═══ GIVEN RECORDS ═══

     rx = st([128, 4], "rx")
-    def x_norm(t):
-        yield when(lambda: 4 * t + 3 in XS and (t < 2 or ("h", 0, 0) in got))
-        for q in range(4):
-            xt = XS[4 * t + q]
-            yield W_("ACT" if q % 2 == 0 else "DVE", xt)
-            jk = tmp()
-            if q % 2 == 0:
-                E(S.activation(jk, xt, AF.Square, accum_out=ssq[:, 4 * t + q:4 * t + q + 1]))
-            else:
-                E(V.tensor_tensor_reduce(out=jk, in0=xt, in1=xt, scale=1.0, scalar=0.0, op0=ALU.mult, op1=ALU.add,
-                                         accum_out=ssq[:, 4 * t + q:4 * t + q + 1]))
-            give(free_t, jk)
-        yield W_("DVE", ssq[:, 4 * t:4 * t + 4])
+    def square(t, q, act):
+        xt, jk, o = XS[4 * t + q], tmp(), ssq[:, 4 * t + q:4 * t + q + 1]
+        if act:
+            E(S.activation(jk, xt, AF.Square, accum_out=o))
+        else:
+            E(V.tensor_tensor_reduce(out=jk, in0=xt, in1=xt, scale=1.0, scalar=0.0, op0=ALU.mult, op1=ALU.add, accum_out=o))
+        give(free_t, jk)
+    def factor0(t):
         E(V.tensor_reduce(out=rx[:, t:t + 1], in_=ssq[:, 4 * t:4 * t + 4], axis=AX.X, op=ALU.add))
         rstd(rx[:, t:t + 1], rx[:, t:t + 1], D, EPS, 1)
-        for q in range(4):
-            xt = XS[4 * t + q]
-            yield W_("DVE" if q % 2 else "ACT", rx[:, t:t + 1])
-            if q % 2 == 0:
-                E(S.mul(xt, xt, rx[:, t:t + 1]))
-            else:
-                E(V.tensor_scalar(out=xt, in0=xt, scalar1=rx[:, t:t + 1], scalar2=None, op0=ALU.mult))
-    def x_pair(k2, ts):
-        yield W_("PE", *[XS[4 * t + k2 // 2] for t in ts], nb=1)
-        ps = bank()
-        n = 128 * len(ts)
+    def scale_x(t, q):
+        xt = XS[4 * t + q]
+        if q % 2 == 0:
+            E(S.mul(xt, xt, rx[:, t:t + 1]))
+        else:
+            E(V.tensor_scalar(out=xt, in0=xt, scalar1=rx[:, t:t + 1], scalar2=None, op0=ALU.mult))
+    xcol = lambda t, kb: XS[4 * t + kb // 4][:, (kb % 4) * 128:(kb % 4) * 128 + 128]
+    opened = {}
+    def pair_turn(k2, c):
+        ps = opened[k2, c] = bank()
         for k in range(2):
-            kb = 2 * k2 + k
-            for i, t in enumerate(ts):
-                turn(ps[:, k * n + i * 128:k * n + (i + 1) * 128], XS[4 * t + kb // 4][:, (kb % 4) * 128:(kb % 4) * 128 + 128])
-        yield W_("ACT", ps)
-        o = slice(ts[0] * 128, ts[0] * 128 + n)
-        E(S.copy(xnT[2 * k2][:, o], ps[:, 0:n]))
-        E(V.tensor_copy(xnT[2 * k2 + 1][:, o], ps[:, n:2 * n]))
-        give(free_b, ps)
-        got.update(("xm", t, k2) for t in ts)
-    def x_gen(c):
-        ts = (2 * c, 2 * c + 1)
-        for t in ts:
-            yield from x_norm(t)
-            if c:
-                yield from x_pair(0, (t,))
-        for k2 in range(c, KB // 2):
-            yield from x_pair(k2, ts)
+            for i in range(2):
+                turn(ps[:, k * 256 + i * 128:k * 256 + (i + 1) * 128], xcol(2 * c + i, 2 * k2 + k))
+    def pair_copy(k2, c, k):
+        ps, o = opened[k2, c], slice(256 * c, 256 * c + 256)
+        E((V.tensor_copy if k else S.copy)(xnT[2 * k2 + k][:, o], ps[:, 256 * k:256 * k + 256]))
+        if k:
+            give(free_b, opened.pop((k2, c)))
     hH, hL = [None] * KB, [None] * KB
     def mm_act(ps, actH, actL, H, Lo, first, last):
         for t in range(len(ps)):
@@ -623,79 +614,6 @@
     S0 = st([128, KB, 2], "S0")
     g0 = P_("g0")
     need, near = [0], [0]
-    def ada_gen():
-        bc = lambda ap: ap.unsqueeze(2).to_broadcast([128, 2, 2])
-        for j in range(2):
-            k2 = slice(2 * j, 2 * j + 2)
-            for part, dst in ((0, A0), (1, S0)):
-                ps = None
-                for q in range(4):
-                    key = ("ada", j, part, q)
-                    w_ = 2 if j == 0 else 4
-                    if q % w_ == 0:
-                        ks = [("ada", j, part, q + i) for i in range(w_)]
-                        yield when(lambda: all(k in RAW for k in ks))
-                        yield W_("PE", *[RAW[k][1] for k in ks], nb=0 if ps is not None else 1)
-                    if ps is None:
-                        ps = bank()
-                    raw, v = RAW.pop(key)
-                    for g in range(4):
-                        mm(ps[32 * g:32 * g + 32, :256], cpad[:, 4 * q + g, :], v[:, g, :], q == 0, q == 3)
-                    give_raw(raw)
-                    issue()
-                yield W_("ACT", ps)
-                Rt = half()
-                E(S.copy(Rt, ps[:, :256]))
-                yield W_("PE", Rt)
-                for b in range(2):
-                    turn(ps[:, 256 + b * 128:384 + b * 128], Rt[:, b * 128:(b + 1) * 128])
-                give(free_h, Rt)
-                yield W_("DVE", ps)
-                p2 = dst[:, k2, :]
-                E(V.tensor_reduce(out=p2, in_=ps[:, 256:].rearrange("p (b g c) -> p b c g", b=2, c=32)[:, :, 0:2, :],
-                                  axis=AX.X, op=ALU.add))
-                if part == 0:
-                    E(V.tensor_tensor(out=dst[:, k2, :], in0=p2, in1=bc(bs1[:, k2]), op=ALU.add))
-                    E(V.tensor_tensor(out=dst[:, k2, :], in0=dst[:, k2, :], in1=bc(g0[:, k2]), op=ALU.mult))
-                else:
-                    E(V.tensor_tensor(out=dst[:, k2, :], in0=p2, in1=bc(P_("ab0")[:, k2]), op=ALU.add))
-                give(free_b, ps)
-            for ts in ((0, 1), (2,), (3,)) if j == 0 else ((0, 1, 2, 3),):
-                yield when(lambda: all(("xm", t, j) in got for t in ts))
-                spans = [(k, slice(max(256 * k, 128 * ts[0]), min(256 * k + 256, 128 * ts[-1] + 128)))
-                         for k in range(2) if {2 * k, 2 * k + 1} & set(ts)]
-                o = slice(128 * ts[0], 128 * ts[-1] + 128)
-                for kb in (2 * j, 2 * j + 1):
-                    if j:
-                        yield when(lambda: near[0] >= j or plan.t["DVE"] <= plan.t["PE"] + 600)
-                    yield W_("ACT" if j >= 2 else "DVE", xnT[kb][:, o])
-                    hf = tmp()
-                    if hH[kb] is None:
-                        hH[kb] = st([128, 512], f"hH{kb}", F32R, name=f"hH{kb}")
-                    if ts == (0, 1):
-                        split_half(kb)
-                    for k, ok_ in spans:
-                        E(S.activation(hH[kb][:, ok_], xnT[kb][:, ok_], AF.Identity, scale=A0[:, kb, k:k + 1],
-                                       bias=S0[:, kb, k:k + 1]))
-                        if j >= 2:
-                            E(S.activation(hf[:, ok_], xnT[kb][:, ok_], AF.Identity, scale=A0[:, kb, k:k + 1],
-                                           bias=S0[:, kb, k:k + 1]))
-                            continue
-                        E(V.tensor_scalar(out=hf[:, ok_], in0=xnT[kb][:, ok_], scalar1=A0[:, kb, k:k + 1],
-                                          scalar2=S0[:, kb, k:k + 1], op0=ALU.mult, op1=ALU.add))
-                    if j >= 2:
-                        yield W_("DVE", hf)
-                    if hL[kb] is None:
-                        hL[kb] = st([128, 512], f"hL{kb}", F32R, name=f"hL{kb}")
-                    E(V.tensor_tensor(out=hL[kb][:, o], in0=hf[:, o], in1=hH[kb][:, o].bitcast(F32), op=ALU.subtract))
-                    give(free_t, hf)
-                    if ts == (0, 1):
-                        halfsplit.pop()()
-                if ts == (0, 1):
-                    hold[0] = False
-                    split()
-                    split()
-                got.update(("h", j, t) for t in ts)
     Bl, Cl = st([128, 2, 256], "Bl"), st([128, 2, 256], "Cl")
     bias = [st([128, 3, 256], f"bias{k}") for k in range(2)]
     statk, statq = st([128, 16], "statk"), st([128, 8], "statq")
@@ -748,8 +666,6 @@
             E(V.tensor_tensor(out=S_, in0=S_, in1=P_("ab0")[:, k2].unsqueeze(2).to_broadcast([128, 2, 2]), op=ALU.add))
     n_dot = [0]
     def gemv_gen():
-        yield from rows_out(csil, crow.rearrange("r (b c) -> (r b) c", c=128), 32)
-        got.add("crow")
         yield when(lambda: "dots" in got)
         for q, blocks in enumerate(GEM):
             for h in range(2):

═══
═══ GIVEN RECORDS ═══

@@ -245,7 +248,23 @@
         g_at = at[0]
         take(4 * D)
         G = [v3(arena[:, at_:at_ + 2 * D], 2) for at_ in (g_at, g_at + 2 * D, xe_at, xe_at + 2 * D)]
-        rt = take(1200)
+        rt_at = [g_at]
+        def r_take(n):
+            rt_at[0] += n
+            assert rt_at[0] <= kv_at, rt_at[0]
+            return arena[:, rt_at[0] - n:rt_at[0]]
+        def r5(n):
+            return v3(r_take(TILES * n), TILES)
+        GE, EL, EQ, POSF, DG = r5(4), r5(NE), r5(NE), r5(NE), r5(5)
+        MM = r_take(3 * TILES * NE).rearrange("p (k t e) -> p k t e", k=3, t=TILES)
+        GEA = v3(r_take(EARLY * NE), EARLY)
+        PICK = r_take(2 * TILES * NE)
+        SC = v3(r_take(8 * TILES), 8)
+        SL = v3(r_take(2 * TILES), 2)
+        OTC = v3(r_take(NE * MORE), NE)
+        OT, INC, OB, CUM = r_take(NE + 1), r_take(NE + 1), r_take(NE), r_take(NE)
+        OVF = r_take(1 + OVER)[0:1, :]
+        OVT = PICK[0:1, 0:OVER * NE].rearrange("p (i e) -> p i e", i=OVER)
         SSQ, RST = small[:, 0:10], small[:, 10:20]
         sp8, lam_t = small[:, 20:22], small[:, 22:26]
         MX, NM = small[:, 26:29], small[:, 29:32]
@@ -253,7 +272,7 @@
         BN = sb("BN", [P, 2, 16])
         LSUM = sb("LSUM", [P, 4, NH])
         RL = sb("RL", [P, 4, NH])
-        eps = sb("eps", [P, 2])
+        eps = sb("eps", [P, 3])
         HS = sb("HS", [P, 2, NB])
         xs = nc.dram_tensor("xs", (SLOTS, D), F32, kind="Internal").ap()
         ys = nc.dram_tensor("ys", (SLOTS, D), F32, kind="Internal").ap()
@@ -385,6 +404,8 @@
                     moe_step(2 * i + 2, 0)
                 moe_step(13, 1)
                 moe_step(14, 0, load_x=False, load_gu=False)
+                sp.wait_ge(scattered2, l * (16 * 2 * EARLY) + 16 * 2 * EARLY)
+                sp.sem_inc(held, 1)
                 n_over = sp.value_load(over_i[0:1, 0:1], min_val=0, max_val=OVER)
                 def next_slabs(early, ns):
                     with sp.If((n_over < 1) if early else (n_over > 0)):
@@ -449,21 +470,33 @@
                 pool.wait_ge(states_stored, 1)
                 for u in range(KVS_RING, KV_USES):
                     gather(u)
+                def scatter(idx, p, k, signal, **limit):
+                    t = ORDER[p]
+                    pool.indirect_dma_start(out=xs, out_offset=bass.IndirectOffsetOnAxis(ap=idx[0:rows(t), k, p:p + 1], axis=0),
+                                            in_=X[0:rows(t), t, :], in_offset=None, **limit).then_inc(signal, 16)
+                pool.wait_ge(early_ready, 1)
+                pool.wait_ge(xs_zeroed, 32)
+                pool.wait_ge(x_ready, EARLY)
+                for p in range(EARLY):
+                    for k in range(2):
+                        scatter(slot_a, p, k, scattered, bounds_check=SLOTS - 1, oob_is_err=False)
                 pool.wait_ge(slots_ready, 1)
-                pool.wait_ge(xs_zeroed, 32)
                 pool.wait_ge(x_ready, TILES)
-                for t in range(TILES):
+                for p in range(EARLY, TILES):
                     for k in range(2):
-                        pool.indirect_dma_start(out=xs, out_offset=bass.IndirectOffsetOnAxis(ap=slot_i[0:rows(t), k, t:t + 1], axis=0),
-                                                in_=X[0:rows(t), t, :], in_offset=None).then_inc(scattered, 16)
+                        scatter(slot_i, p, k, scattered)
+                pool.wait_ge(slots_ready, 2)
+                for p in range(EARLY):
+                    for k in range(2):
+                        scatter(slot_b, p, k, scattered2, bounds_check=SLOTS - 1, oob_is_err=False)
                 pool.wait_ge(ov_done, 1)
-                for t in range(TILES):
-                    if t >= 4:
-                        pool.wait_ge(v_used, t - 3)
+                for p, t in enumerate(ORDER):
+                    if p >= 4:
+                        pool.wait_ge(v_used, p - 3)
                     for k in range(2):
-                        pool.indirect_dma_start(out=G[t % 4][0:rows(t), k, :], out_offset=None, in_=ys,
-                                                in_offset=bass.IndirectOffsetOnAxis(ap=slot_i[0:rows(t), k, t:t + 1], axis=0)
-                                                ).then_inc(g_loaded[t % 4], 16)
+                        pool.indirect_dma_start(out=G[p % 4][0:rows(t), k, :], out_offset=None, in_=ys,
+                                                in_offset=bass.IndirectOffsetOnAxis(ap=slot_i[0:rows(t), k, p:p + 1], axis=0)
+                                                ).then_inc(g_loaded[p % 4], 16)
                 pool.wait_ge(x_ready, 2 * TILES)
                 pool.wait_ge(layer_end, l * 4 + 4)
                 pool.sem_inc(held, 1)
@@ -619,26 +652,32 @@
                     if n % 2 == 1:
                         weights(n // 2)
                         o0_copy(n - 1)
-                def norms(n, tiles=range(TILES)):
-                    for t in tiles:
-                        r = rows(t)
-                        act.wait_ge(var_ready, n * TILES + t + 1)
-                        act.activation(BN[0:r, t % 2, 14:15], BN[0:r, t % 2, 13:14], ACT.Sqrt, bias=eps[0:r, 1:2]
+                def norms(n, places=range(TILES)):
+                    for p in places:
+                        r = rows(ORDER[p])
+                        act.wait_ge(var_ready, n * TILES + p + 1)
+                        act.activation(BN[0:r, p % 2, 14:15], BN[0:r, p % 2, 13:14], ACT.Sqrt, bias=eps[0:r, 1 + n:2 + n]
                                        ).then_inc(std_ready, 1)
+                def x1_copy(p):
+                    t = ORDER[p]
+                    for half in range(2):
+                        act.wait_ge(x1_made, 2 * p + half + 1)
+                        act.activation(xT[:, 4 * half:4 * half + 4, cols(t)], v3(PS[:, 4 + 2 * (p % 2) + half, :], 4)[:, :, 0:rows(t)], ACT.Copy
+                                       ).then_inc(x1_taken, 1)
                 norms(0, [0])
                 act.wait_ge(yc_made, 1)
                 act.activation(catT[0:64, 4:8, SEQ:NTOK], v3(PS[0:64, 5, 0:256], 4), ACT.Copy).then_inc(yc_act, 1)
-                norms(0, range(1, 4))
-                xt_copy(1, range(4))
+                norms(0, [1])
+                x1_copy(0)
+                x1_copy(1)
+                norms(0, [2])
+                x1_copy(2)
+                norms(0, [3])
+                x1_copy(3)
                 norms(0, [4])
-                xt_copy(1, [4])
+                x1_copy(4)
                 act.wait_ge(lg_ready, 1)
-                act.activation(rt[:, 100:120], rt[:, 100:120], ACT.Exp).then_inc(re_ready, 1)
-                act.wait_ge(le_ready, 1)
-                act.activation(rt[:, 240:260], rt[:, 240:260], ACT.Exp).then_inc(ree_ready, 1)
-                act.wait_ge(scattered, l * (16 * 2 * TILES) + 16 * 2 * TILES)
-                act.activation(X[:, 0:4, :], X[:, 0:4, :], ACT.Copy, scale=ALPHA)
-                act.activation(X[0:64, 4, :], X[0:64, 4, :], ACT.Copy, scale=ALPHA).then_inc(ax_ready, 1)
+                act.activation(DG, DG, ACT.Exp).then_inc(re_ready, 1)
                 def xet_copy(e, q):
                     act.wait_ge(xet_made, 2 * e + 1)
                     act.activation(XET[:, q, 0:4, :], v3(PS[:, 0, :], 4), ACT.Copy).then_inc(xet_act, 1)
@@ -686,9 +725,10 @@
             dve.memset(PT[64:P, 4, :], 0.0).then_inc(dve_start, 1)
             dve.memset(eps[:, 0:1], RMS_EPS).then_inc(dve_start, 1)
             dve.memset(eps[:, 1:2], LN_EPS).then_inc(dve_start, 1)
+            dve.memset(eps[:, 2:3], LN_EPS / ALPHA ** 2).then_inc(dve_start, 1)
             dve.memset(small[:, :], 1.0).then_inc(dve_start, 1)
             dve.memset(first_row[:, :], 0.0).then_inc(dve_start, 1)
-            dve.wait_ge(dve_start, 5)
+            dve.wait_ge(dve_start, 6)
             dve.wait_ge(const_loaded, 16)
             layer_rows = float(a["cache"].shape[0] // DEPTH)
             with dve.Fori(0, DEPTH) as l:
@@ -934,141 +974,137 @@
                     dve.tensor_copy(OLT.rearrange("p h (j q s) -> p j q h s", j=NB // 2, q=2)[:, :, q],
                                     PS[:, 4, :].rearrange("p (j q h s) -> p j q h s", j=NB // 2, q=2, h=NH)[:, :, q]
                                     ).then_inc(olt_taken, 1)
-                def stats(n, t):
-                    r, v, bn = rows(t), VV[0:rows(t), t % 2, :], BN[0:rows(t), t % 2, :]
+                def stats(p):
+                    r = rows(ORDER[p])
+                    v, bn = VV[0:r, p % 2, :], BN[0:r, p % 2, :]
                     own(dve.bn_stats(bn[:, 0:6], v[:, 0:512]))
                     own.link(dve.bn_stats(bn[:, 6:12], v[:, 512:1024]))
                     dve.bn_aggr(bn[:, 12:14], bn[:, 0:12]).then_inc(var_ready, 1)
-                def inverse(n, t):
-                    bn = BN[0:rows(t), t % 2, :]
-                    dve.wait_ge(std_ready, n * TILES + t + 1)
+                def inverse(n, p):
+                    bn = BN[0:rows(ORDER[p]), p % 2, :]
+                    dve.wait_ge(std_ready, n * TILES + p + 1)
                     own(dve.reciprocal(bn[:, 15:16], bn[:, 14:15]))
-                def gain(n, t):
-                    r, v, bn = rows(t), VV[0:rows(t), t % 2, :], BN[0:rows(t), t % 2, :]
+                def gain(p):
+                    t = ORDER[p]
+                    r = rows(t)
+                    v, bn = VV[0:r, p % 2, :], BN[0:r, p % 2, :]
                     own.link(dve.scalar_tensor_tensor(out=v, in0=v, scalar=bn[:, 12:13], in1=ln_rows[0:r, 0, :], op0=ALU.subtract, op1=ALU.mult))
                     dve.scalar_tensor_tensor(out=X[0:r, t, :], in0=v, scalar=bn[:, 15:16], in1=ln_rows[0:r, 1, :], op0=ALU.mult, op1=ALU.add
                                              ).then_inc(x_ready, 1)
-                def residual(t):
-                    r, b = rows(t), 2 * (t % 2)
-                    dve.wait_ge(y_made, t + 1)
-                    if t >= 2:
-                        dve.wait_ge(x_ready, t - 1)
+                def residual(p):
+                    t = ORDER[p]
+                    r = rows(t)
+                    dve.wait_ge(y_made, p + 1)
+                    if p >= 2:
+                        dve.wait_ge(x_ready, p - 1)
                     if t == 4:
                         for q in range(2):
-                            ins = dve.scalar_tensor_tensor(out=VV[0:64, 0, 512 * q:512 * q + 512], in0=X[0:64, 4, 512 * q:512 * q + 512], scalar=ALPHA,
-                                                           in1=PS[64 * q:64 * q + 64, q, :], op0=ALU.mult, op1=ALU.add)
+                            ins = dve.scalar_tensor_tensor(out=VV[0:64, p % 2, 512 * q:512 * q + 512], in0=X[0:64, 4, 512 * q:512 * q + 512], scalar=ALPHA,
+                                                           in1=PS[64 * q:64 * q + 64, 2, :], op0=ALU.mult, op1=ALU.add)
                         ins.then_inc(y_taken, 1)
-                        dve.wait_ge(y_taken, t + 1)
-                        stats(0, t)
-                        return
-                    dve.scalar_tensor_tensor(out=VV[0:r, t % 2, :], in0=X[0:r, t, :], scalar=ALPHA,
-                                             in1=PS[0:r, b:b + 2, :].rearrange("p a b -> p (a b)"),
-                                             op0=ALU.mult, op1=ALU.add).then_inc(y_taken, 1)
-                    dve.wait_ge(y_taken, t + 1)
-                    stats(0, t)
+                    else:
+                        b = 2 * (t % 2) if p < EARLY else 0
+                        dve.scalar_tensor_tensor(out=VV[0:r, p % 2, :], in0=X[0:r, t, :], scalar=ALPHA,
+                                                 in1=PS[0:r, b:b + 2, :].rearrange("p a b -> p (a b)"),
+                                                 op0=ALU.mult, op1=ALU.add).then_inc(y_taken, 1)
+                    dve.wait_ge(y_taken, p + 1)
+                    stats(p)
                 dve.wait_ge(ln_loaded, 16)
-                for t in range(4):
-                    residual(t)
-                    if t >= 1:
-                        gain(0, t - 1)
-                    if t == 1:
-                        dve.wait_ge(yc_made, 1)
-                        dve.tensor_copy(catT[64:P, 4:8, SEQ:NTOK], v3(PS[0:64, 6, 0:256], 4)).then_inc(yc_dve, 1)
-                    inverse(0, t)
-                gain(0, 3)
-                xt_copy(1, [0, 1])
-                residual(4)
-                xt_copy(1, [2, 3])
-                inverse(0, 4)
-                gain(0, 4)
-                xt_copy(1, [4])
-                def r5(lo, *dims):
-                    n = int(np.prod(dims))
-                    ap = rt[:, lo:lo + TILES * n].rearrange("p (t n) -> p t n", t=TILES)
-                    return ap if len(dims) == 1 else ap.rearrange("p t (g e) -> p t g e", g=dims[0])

═══

WHAT YOU ARE ASKED TO DO:
Lines holding "places" in the material above are to be reported.

PROBLEM SOLUTION:
+                def norms(n, places=range(TILES)):
+                    for p in places:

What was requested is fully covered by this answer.